What to do >>
The required output is the exact run of lines below that opens at the line with "11. aT scratch." and closes at the line with "Prior Instruction I-22226".

##### Provided records #####

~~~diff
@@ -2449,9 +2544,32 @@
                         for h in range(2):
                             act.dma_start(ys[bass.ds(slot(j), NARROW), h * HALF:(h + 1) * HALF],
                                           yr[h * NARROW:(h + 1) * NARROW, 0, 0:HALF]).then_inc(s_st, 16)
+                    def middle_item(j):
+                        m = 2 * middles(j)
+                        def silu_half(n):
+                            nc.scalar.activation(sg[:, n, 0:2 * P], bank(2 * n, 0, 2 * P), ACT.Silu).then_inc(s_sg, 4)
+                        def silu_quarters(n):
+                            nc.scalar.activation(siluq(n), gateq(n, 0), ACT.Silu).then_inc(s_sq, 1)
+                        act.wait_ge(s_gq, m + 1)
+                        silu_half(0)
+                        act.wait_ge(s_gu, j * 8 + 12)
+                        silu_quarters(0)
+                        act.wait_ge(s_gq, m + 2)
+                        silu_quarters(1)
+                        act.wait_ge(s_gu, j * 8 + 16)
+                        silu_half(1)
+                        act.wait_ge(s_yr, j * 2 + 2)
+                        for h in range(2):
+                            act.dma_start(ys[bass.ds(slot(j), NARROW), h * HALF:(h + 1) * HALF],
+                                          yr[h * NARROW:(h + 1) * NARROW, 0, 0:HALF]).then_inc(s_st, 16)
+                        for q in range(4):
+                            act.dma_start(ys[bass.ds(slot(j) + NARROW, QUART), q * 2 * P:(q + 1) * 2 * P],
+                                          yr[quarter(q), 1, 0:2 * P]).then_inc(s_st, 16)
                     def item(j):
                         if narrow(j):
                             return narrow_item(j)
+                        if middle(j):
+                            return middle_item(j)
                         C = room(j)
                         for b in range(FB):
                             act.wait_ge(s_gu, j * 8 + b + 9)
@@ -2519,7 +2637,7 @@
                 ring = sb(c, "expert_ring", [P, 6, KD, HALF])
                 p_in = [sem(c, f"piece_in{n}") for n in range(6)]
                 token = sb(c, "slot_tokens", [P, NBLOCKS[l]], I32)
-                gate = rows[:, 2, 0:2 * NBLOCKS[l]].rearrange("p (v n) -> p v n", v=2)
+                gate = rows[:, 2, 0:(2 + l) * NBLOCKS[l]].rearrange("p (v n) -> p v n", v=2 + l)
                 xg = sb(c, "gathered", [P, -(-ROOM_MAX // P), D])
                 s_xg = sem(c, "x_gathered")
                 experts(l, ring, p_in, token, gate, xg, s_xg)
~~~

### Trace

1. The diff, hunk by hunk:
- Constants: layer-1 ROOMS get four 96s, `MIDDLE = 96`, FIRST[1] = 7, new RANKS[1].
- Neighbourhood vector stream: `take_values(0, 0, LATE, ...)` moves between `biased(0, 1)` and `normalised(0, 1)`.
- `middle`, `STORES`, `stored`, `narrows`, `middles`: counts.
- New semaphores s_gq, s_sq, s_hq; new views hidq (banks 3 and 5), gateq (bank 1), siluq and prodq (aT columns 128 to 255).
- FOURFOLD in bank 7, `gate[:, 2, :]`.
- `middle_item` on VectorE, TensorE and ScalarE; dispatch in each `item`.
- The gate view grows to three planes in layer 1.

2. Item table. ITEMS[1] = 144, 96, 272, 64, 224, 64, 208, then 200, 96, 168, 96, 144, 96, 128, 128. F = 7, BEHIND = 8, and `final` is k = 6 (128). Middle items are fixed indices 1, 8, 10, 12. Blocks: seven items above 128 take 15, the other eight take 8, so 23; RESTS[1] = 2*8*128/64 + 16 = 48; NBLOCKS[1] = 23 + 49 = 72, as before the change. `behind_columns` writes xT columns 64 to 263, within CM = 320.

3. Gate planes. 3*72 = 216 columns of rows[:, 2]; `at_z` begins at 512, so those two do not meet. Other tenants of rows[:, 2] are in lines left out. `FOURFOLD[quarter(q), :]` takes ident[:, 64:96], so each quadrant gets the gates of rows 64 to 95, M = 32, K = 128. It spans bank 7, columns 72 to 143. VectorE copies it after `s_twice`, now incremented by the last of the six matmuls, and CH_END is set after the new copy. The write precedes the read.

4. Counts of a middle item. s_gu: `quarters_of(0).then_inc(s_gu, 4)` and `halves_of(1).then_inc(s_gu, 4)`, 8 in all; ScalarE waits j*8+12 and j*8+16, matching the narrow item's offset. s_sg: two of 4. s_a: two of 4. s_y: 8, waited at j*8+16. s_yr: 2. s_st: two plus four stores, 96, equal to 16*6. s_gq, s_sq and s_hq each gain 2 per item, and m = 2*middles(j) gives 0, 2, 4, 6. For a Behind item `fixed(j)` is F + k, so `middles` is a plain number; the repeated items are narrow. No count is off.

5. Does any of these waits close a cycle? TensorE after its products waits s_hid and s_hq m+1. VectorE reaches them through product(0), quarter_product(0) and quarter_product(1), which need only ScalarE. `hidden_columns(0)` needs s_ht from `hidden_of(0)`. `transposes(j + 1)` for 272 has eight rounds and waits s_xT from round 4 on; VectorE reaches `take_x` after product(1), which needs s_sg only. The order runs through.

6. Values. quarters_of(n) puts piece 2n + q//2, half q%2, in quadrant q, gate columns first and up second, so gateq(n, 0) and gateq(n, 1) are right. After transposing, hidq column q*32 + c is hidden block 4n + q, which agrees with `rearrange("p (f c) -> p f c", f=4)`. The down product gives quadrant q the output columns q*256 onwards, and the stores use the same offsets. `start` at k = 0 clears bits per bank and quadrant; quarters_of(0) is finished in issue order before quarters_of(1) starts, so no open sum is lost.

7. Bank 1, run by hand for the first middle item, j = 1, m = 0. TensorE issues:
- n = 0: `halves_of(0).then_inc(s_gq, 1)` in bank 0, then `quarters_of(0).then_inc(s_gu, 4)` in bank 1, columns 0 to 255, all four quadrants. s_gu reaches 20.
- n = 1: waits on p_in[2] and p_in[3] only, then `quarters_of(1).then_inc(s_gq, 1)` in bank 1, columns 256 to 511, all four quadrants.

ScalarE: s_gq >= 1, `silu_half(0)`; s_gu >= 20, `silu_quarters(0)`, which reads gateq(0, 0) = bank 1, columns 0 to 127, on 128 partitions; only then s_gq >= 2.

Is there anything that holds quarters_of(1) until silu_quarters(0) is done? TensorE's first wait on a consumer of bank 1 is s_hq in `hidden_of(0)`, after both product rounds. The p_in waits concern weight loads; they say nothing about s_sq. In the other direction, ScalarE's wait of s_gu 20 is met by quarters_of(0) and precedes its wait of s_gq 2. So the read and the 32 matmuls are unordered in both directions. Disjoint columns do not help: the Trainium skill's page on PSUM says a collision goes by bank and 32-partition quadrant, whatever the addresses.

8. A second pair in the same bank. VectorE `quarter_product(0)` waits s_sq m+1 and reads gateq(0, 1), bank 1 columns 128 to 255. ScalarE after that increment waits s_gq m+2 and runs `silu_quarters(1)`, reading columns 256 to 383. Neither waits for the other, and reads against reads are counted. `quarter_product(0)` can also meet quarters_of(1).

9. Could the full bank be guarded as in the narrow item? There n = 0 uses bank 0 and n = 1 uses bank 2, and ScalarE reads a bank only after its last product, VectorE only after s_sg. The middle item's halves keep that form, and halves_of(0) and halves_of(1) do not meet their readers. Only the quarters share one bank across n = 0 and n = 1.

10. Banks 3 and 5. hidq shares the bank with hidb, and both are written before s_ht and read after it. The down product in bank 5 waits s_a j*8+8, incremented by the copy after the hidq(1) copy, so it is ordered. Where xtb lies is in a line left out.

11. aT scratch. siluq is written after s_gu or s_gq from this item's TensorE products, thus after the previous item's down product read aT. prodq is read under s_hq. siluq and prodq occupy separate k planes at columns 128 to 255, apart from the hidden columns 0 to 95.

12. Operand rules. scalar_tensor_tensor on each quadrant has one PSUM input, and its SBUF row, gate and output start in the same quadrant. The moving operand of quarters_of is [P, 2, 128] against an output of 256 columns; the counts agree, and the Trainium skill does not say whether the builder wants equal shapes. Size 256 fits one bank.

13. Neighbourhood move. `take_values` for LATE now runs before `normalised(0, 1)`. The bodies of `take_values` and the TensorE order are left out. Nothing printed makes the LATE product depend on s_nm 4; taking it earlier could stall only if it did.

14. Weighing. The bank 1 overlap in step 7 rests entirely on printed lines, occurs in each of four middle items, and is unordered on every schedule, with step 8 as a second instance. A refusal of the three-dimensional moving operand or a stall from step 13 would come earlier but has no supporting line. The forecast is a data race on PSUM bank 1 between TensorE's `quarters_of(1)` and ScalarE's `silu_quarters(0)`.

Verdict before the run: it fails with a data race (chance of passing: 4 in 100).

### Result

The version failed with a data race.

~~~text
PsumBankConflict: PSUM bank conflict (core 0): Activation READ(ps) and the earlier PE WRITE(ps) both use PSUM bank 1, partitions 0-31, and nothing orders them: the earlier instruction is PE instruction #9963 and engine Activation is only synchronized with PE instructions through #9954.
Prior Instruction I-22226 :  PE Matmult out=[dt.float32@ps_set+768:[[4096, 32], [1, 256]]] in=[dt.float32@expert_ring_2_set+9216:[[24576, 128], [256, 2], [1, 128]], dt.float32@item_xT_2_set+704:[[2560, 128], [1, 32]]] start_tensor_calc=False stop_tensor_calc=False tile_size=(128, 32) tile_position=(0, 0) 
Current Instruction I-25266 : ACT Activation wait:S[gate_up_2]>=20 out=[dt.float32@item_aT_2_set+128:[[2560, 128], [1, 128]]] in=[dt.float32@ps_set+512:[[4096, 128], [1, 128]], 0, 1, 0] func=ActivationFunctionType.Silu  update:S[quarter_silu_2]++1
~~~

#####

Final answer >>
11. aT scratch. siluq is written after s_gu or s_gq from this item's TensorE products, thus after the previous item's down product read aT. prodq is read under s_hq. siluq and prodq occupy separate k planes at columns 128 to 255, apart from the hidden columns 0 to 95.

12. Operand rules. scalar_tensor_tensor on each quadrant has one PSUM input, and its SBUF row, gate and output start in the same quadrant. The moving operand of quarters_of is [P, 2, 128] against an output of 256 columns; the counts agree, and the Trainium skill does not say whether the builder wants equal shapes. Size 256 fits one bank.

13. Neighbourhood move. `take_values` for LATE now runs before `normalised(0, 1)`. The bodies of `take_values` and the TensorE order are left out. Nothing printed makes the LATE product depend on s_nm 4; taking it earlier could stall only if it did.

14. Weighing. The bank 1 overlap in step 7 rests entirely on printed lines, occurs in each of four middle items, and is unordered on every schedule, with step 8 as a second instance. A refusal of the three-dimensional moving operand or a stall from step 13 would come earlier but has no supporting line. The forecast is a data race on PSUM bank 1 between TensorE's `quarters_of(1)` and ScalarE's `silu_quarters(0)`.

Verdict before the run: it fails with a data race (chance of passing: 4 in 100).

### Result

The version failed with a data race.

~~~text
PsumBankConflict: PSUM bank conflict (core 0): Activation READ(ps) and the earlier PE WRITE(ps) both use PSUM bank 1, partitions 0-31, and nothing orders them: the earlier instruction is PE instruction #9963 and engine Activation is only synchronized with PE instructions through #9954.
Prior Instruction I-22226 :  PE Matmult out=[dt.float32@ps_set+768:[[4096, 32], [1, 256]]] in=[dt.float32@expert_ring_2_set+9216:[[24576, 128], [256, 2], [1, 128]], dt.float32@item_xT_2_set+704:[[2560, 128], [1, 32]]] start_tensor_calc=False stop_tensor_calc=False tile_size=(128, 32) tile_position=(0, 0) 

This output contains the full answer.